* Your task:
Give the data again exactly, stopping after the "## The kernel before" line.

* Extracted material:
========================================
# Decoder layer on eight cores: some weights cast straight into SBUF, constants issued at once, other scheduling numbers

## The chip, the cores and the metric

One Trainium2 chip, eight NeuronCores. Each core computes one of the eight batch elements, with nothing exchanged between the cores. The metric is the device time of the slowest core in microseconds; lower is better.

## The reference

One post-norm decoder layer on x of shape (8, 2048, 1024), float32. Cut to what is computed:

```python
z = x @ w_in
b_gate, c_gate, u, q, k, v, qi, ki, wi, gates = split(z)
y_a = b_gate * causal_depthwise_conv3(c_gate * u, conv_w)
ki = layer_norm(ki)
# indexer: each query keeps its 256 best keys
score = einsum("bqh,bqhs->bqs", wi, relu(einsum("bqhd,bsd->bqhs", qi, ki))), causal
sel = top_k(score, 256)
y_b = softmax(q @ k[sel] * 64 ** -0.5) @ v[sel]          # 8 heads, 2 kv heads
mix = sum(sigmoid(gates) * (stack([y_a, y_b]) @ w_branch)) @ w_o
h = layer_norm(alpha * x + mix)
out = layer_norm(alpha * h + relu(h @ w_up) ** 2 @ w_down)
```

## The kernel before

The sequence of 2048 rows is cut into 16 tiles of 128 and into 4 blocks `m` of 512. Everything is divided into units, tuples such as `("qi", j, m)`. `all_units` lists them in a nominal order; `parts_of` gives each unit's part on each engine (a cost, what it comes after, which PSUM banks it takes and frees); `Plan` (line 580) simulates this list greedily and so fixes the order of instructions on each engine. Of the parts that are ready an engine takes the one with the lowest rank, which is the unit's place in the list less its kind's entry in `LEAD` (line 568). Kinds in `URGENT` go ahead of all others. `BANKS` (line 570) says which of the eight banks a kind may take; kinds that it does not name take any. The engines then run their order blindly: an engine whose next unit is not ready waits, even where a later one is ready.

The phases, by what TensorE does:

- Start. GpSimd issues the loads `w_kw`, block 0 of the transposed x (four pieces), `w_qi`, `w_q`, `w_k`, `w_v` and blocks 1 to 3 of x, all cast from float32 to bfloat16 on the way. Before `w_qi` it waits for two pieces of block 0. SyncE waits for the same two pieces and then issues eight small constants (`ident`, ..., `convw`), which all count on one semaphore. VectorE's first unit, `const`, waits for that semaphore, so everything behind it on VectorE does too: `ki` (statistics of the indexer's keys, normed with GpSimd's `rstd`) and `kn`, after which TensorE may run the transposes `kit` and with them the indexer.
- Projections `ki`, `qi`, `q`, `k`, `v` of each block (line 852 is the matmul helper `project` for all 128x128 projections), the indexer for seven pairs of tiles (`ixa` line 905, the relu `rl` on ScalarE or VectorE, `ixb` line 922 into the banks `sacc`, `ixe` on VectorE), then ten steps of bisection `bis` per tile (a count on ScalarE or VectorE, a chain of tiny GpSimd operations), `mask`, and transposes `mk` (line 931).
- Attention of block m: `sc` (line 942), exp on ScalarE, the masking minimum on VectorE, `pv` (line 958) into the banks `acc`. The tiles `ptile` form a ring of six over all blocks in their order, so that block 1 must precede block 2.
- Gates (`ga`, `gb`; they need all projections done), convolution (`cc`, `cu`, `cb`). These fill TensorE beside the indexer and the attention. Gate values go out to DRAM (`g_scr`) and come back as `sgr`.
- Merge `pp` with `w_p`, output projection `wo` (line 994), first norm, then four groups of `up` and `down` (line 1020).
========================================
* Written answer:
# Decoder layer on eight cores: some weights cast straight into SBUF, constants issued at once, other scheduling numbers

## The chip, the cores and the metric

One Trainium2 chip, eight NeuronCores. Each core computes one of the eight batch elements, with nothing exchanged between the cores. The metric is the device time of the slowest core in microseconds; lower is better.

## The reference

One post-norm decoder layer on x of shape (8, 2048, 1024), float32. Cut to what is computed:

```python
z = x @ w_in
b_gate, c_gate, u, q, k, v, qi, ki, wi, gates = split(z)
y_a = b_gate * causal_depthwise_conv3(c_gate * u, conv_w)
ki = layer_norm(ki)
# indexer: each query keeps its 256 best keys
score = einsum("bqh,bqhs->bqs", wi, relu(einsum("bqhd,bsd->bqhs", qi, ki))), causal
sel = top_k(score, 256)
y_b = softmax(q @ k[sel] * 64 ** -0.5) @ v[sel]          # 8 heads, 2 kv heads
mix = sum(sigmoid(gates) * (stack([y_a, y_b]) @ w_branch)) @ w_o
h = layer_norm(alpha * x + mix)
out = layer_norm(alpha * h + relu(h @ w_up) ** 2 @ w_down)
```

## The kernel before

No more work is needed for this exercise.